[Records from a dataset]
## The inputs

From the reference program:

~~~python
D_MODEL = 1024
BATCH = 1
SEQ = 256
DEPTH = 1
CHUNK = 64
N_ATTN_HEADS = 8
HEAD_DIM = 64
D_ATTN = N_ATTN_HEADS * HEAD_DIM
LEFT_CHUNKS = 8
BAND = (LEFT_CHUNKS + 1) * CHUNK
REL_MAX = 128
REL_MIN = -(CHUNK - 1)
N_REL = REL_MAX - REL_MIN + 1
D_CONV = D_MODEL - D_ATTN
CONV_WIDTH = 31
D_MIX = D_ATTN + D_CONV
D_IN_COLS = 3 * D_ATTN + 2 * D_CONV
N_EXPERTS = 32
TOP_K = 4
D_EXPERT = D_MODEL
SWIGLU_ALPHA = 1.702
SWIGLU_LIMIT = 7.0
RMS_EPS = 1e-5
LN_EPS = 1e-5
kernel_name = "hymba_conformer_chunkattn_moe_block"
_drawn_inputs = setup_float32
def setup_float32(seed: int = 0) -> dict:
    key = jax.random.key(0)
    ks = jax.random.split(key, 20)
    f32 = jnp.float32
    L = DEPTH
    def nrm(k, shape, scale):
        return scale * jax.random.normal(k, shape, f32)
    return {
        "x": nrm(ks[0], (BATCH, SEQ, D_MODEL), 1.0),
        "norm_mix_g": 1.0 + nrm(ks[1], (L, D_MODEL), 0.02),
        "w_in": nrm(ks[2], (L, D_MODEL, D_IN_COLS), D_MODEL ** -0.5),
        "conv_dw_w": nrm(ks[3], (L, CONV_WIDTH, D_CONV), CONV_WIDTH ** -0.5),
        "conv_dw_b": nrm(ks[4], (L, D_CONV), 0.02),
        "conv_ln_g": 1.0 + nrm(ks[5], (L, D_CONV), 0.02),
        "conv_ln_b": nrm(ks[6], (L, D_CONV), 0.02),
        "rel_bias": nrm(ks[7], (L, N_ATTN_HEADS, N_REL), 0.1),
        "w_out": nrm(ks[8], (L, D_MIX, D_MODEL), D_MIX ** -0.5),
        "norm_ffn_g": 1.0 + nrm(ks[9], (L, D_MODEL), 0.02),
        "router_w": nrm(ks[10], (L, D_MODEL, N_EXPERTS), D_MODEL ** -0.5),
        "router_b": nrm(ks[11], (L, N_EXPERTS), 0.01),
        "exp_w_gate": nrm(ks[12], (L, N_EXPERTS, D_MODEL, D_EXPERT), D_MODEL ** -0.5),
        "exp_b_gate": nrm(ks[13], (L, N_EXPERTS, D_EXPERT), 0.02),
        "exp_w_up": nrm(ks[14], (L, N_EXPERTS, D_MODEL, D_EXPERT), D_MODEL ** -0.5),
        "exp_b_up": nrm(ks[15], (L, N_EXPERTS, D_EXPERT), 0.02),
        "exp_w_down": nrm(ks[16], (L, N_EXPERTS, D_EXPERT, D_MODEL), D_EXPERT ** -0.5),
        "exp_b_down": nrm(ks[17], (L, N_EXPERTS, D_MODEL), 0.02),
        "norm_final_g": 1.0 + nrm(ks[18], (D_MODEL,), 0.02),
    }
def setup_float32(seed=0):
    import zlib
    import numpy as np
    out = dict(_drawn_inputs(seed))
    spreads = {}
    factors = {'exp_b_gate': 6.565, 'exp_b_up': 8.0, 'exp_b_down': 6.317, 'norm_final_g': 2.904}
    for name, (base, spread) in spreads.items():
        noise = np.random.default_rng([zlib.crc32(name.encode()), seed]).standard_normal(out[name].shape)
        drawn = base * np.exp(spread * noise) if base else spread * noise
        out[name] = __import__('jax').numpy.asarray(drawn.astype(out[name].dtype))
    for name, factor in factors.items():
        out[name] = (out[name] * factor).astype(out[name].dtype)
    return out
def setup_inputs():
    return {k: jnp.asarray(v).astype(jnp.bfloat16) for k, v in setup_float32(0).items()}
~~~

YOUR ASSIGNMENT. All that is wanted is a faithful reproduction of the line above with "import numpy as np", the line with "drawn = base", and every line in between.

THE ANSWER.
    import numpy as np
    out = dict(_drawn_inputs(seed))
    spreads = {}
    factors = {'exp_b_gate': 6.565, 'exp_b_up': 8.0, 'exp_b_down': 6.317, 'norm_final_g': 2.904}
    for name, (base, spread) in spreads.items():
        noise = np.random.default_rng([zlib.crc32(name.encode()), seed]).standard_normal(out[name].shape)
        drawn = base * np.exp(spread * noise) if base else spread * noise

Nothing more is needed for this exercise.